### Extracted records:

----------

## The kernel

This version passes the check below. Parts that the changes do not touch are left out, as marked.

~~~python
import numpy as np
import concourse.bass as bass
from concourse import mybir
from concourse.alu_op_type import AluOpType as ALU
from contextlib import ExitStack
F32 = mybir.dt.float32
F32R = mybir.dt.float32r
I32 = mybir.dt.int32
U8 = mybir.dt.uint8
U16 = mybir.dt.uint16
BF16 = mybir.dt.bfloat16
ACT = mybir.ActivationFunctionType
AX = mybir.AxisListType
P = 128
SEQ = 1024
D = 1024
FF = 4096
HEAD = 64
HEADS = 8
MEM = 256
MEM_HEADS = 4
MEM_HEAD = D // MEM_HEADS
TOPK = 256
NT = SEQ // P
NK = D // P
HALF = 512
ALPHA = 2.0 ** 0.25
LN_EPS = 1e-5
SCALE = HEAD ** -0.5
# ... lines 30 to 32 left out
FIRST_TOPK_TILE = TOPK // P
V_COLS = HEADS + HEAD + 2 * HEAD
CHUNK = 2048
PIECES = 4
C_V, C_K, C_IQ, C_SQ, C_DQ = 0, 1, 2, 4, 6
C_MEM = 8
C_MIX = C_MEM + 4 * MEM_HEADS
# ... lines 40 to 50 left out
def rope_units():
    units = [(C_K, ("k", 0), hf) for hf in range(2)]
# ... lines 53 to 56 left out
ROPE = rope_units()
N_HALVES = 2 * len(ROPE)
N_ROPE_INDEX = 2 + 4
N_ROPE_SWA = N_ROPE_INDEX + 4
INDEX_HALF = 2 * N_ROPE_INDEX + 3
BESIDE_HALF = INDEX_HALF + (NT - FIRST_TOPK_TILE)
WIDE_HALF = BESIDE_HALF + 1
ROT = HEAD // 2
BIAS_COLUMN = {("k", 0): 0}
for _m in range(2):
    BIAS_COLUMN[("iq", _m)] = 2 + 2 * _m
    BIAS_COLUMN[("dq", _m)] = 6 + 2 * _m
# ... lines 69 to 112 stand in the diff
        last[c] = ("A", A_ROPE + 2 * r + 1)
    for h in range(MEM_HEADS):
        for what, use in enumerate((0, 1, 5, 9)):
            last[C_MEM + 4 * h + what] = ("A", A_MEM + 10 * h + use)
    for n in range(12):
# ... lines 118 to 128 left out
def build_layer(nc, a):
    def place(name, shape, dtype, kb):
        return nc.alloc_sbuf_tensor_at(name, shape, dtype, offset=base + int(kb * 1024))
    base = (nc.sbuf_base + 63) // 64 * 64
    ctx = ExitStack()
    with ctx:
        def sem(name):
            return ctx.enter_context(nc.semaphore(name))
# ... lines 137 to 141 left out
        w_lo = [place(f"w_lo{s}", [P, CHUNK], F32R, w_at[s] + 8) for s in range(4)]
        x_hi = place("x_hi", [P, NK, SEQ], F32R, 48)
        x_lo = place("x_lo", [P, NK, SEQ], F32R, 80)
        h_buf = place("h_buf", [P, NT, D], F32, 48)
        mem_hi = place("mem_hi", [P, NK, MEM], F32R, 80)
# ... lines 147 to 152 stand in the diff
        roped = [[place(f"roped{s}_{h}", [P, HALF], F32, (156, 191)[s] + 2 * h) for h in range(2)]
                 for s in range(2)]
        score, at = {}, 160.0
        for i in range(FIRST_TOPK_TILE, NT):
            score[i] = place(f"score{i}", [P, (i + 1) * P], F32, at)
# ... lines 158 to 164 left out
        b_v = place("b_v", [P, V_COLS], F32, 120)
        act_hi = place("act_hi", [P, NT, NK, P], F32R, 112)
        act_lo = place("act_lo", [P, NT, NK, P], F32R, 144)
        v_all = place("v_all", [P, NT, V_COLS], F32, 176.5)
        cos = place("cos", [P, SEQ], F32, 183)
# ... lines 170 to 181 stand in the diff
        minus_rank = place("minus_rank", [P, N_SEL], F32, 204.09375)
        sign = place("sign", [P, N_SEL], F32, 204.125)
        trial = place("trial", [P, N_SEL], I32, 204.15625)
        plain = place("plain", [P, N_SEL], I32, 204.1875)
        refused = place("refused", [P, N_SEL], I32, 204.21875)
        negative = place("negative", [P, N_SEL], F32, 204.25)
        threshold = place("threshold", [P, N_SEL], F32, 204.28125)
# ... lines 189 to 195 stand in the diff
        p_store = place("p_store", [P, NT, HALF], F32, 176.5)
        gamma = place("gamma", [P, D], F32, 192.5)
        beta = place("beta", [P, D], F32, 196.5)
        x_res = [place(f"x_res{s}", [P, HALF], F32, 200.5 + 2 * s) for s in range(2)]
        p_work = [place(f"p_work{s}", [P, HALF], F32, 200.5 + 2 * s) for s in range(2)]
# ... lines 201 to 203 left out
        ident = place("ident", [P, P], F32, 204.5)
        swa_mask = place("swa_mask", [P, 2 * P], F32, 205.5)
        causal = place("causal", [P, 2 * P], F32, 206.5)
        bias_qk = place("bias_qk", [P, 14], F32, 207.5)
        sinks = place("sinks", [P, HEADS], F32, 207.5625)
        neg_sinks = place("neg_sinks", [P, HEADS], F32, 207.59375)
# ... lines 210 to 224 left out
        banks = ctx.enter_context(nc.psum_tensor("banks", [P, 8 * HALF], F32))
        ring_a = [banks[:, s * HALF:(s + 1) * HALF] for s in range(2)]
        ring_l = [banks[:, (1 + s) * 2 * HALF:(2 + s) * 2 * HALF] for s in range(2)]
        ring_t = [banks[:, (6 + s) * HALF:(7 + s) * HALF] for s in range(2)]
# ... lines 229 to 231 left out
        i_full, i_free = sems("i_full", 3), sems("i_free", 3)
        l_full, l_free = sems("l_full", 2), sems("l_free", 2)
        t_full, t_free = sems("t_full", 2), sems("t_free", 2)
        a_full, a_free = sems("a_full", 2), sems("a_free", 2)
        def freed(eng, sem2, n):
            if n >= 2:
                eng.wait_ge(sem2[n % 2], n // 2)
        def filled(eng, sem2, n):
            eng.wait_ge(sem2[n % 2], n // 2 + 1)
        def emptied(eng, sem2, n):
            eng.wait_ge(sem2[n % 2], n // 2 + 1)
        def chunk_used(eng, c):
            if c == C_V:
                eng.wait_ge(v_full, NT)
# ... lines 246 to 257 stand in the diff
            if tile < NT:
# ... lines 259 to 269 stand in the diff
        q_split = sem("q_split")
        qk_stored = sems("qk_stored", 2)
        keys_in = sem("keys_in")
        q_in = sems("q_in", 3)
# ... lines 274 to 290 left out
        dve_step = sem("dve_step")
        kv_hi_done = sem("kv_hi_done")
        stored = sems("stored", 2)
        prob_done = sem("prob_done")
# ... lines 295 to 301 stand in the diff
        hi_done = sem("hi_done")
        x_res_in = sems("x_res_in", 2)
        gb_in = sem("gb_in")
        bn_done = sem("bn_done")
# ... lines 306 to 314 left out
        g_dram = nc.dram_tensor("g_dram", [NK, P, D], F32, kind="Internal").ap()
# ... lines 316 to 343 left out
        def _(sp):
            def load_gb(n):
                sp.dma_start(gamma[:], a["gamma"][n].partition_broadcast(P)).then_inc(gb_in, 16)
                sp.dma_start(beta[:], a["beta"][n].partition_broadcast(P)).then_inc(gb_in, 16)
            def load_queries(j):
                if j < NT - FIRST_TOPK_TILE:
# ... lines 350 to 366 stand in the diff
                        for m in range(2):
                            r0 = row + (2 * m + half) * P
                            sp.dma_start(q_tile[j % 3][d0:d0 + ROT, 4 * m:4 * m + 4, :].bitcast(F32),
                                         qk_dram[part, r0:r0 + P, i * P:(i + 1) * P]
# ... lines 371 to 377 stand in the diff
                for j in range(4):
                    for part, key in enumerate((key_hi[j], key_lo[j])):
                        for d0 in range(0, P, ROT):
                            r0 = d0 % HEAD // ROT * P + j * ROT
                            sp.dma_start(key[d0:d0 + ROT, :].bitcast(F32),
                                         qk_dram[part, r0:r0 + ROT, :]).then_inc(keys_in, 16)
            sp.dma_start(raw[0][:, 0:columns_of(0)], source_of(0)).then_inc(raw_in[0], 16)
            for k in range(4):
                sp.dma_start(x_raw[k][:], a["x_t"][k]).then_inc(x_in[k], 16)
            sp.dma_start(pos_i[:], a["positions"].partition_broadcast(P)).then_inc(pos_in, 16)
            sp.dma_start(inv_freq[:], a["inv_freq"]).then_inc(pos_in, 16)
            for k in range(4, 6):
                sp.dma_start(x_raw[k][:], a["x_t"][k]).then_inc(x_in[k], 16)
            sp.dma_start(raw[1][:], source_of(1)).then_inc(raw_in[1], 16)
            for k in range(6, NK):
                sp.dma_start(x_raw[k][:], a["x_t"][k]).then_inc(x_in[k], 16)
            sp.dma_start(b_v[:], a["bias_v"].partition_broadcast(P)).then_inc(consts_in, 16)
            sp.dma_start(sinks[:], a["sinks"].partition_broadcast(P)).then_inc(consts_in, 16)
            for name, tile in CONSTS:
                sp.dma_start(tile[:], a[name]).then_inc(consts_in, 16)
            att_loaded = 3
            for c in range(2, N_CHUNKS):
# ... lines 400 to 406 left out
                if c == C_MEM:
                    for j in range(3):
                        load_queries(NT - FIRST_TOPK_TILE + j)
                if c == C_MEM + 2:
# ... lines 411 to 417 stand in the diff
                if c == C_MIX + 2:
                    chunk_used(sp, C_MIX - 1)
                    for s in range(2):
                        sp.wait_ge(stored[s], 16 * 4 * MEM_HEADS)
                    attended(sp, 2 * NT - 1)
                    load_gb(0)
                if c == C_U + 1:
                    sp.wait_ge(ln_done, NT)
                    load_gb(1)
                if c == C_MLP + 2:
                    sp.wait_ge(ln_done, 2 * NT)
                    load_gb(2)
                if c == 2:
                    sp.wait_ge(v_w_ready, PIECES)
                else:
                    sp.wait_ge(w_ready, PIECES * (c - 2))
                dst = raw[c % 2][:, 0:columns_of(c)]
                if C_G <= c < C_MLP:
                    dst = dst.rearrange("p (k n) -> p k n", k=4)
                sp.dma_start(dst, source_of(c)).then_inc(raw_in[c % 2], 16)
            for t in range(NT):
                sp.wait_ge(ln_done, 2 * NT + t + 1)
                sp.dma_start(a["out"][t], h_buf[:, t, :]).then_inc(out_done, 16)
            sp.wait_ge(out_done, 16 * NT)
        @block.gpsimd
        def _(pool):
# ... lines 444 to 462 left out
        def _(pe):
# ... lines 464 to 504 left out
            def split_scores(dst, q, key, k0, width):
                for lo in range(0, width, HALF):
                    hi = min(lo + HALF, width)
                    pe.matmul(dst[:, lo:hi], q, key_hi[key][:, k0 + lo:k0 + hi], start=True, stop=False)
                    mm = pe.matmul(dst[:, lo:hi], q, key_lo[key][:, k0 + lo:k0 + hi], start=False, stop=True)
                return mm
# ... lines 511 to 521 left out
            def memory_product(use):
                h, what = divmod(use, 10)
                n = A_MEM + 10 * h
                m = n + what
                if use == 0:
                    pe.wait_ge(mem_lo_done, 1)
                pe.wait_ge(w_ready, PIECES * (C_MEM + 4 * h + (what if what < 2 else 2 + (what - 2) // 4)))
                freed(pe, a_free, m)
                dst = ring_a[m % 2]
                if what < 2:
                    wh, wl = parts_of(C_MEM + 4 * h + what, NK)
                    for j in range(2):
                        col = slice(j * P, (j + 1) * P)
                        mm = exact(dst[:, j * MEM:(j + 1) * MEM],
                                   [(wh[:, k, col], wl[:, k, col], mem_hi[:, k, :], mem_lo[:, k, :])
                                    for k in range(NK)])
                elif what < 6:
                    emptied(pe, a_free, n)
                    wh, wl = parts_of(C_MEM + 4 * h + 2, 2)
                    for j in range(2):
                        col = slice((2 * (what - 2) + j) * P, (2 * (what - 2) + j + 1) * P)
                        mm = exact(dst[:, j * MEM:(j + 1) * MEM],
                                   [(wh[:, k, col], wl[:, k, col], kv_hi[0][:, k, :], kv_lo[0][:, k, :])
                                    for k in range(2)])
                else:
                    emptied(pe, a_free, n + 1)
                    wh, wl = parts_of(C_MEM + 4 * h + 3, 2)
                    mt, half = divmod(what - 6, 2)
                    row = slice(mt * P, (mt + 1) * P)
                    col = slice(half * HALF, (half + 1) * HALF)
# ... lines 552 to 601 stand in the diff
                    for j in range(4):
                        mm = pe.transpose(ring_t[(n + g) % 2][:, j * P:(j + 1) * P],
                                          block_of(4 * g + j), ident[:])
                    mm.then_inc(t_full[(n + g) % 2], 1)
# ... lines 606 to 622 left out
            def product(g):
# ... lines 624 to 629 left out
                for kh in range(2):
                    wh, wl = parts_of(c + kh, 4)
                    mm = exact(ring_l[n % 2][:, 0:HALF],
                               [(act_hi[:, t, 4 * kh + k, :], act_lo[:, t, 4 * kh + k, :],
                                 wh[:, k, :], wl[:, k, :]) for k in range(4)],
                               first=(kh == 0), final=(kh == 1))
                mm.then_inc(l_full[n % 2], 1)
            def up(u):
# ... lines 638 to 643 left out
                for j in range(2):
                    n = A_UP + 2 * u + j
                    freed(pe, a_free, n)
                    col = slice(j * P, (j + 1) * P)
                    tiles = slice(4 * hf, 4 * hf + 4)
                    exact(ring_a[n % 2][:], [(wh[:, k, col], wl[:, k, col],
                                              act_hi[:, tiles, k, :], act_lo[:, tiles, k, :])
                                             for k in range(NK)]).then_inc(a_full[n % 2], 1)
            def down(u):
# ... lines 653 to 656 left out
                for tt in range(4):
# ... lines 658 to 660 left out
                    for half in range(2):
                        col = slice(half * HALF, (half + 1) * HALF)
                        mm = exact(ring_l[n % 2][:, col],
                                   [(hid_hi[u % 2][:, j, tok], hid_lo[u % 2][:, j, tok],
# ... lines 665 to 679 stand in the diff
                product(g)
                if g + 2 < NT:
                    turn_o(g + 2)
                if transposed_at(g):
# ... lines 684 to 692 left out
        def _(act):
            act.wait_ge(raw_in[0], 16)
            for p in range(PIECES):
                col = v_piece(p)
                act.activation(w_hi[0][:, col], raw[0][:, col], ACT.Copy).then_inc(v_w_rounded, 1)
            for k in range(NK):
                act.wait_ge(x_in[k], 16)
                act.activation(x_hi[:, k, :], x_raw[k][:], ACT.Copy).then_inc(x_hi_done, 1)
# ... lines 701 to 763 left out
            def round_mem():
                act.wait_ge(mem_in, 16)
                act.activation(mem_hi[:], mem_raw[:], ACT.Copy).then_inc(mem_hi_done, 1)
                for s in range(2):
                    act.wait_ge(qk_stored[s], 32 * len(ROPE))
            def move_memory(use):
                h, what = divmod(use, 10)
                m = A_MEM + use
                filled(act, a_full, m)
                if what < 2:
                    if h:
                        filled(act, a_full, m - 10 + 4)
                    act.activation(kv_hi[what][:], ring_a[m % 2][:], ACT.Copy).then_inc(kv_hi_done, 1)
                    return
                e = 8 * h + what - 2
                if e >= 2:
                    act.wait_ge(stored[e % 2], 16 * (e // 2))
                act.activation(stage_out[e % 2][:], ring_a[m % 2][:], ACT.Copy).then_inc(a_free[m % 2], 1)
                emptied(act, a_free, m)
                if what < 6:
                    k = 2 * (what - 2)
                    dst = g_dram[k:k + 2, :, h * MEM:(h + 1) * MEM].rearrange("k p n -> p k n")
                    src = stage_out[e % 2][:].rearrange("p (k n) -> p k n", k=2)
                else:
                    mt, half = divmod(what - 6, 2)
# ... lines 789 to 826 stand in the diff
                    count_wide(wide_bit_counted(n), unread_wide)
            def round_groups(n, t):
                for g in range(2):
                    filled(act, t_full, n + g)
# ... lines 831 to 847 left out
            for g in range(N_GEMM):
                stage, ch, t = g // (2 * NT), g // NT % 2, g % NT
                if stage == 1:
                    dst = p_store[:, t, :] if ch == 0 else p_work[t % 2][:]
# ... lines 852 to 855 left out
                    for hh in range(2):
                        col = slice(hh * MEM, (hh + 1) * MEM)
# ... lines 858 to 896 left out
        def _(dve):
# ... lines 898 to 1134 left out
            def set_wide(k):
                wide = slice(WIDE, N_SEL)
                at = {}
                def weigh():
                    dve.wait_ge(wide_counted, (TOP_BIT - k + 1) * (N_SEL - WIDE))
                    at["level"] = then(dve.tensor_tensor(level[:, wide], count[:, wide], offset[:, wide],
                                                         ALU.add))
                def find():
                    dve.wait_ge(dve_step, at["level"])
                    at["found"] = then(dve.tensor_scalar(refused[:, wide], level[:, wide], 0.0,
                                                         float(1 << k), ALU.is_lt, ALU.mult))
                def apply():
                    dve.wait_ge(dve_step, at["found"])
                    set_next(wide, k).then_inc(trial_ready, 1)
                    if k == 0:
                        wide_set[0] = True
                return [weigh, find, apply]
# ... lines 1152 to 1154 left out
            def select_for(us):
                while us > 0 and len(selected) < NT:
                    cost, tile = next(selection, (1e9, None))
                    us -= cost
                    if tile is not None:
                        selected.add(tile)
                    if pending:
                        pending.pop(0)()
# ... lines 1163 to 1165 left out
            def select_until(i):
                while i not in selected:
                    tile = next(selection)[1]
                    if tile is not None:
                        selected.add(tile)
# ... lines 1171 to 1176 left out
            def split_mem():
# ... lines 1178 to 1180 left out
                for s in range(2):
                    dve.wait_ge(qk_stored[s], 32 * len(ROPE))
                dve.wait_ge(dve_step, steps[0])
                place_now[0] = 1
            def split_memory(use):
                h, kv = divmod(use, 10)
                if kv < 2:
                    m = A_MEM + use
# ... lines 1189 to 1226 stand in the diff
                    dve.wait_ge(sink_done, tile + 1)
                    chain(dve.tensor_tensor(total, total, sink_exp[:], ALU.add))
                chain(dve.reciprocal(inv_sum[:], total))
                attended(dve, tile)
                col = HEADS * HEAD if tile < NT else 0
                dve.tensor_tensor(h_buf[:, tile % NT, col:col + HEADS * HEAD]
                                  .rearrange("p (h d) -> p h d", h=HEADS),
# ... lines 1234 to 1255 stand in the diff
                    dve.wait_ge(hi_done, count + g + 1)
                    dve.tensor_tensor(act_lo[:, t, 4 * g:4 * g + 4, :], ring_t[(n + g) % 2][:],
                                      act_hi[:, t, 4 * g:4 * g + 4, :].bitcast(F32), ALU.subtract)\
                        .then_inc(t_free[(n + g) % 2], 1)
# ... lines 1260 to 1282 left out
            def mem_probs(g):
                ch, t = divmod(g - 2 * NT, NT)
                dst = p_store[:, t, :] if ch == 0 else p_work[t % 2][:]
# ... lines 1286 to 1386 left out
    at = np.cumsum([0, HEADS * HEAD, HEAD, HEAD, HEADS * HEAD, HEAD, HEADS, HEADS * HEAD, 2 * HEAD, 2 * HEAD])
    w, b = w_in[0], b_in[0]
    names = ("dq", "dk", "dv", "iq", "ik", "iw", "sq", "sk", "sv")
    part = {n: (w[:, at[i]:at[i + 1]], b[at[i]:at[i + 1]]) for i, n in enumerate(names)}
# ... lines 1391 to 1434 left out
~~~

----------

### Work instructions:
Return the entries above unchanged, starting at the first line and stopping after the line with "CHUNK = 2048".

### Your solution:
## The kernel

This version passes the check below. Parts that the changes do not touch are left out, as marked.

~~~python
import numpy as np
import concourse.bass as bass
from concourse import mybir
from concourse.alu_op_type import AluOpType as ALU
from contextlib import ExitStack
F32 = mybir.dt.float32
F32R = mybir.dt.float32r
I32 = mybir.dt.int32
U8 = mybir.dt.uint8
U16 = mybir.dt.uint16
BF16 = mybir.dt.bfloat16
ACT = mybir.ActivationFunctionType
AX = mybir.AxisListType
P = 128
SEQ = 1024
D = 1024
FF = 4096
HEAD = 64
HEADS = 8
MEM = 256
MEM_HEADS = 4
MEM_HEAD = D // MEM_HEADS
TOPK = 256
NT = SEQ // P
NK = D // P
HALF = 512
ALPHA = 2.0 ** 0.25
LN_EPS = 1e-5
SCALE = HEAD ** -0.5
# ... lines 30 to 32 left out
FIRST_TOPK_TILE = TOPK // P
V_COLS = HEADS + HEAD + 2 * HEAD
CHUNK = 2048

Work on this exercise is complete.